Go over the entries below line by line, copying each one that contains the word "contextmanager".

[Saved data entries]
----

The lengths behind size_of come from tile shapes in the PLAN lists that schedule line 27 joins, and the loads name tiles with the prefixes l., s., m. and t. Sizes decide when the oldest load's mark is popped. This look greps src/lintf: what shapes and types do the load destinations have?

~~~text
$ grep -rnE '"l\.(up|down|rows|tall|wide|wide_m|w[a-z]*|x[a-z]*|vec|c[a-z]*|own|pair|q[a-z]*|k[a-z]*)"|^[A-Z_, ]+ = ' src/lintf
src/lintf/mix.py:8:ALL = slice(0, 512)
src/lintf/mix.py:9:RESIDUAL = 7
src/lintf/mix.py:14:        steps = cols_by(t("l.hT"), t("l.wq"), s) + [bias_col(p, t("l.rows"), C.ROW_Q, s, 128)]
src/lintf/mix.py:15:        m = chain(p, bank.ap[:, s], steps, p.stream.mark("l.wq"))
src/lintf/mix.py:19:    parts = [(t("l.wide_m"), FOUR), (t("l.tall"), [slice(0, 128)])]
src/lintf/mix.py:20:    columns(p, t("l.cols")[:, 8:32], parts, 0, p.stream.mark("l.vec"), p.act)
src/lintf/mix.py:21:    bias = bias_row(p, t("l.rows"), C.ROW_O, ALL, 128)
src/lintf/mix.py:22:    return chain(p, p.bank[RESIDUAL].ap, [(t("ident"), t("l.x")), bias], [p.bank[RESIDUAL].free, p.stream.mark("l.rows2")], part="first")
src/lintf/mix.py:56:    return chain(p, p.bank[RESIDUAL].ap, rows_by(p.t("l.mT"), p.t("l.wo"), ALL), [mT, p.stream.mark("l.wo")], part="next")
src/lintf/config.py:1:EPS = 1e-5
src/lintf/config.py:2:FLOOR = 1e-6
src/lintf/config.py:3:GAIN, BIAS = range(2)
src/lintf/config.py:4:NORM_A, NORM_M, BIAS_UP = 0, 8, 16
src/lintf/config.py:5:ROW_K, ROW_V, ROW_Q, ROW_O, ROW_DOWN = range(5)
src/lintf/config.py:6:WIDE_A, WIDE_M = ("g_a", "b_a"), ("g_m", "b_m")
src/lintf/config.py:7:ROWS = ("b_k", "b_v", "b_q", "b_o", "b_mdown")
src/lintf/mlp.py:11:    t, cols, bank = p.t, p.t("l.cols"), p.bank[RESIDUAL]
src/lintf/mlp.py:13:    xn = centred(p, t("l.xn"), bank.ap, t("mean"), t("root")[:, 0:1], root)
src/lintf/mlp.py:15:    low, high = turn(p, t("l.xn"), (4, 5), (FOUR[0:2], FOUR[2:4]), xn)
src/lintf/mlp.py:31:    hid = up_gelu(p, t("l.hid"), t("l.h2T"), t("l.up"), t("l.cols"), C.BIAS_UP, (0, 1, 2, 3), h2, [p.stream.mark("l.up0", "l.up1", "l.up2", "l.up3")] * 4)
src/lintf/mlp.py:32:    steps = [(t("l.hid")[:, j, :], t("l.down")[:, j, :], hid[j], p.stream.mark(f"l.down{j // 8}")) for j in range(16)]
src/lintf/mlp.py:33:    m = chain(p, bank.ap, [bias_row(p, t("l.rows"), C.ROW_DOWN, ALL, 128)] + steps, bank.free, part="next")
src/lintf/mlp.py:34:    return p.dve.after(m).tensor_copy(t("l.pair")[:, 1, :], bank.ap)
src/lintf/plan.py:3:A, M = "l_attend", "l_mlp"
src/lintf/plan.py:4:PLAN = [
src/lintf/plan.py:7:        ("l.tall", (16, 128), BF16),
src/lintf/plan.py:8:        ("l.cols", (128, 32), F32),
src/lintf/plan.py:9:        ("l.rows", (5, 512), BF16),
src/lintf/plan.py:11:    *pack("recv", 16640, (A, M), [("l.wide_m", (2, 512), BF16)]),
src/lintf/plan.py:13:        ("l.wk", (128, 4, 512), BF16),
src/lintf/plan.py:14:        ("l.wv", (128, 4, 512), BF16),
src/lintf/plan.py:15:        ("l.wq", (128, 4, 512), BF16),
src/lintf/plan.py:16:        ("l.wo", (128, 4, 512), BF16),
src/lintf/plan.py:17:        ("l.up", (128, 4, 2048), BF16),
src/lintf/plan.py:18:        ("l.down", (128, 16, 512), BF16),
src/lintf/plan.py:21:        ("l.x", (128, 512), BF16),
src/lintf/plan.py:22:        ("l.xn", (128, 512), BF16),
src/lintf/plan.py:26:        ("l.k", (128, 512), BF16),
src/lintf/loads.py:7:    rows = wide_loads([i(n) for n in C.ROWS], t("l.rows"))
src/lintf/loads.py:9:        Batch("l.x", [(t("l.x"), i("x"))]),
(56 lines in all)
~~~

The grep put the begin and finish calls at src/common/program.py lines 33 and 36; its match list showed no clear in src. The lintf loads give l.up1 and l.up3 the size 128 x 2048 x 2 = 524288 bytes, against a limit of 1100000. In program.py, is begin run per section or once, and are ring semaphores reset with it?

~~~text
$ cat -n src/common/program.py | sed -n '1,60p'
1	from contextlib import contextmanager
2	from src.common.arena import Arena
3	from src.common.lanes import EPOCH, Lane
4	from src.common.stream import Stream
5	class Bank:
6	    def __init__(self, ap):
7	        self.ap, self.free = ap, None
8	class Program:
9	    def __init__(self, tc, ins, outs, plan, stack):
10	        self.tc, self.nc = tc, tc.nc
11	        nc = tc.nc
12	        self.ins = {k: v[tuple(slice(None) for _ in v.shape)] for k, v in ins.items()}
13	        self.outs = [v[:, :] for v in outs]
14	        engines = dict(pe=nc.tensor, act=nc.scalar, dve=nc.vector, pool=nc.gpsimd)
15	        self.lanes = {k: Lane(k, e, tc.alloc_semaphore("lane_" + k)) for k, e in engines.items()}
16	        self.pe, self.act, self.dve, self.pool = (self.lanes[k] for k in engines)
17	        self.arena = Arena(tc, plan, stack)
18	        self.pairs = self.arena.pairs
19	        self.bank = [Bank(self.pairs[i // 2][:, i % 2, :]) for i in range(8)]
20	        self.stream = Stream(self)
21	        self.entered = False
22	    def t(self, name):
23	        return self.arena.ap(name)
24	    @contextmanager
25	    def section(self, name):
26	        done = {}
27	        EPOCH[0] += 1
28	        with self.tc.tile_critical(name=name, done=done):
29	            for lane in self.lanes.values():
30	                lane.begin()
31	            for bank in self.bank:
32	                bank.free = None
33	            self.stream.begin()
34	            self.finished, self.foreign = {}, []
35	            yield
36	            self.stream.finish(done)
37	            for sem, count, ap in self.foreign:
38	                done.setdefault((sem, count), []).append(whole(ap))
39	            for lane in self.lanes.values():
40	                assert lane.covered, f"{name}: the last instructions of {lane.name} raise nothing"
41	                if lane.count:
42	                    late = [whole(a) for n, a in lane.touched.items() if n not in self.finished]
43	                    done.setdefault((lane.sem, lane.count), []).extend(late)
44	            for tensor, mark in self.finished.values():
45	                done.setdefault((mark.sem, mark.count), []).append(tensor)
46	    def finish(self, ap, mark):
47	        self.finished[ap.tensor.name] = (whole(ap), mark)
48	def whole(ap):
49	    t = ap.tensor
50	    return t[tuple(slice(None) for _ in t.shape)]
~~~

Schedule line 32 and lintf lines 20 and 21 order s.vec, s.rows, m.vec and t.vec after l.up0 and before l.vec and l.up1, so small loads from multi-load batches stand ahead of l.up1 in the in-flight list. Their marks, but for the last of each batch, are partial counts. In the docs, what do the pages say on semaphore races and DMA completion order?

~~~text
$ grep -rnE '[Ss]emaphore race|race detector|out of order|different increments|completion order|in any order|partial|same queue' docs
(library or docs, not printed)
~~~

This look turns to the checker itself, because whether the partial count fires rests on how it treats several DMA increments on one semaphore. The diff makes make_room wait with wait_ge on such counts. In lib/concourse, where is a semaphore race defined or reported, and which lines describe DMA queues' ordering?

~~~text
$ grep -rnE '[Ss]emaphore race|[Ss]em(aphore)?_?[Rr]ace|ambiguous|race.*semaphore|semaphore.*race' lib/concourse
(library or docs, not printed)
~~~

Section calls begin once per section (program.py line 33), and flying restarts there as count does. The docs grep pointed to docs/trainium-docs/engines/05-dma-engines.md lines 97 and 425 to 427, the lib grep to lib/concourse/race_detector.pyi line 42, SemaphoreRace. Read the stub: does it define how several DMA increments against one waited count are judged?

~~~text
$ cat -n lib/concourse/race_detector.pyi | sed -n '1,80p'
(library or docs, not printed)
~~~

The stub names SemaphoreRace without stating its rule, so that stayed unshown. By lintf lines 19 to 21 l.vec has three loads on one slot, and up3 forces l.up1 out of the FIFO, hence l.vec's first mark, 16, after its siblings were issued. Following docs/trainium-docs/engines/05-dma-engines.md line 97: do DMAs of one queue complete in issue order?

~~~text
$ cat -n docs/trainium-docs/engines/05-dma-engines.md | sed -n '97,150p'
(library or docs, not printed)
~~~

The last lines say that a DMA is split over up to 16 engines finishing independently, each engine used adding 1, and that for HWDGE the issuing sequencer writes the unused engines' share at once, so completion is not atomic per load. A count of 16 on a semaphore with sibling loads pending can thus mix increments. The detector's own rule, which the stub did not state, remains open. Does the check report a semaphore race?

----

RESPONSE AREA
1	from contextlib import contextmanager
24	    @contextmanager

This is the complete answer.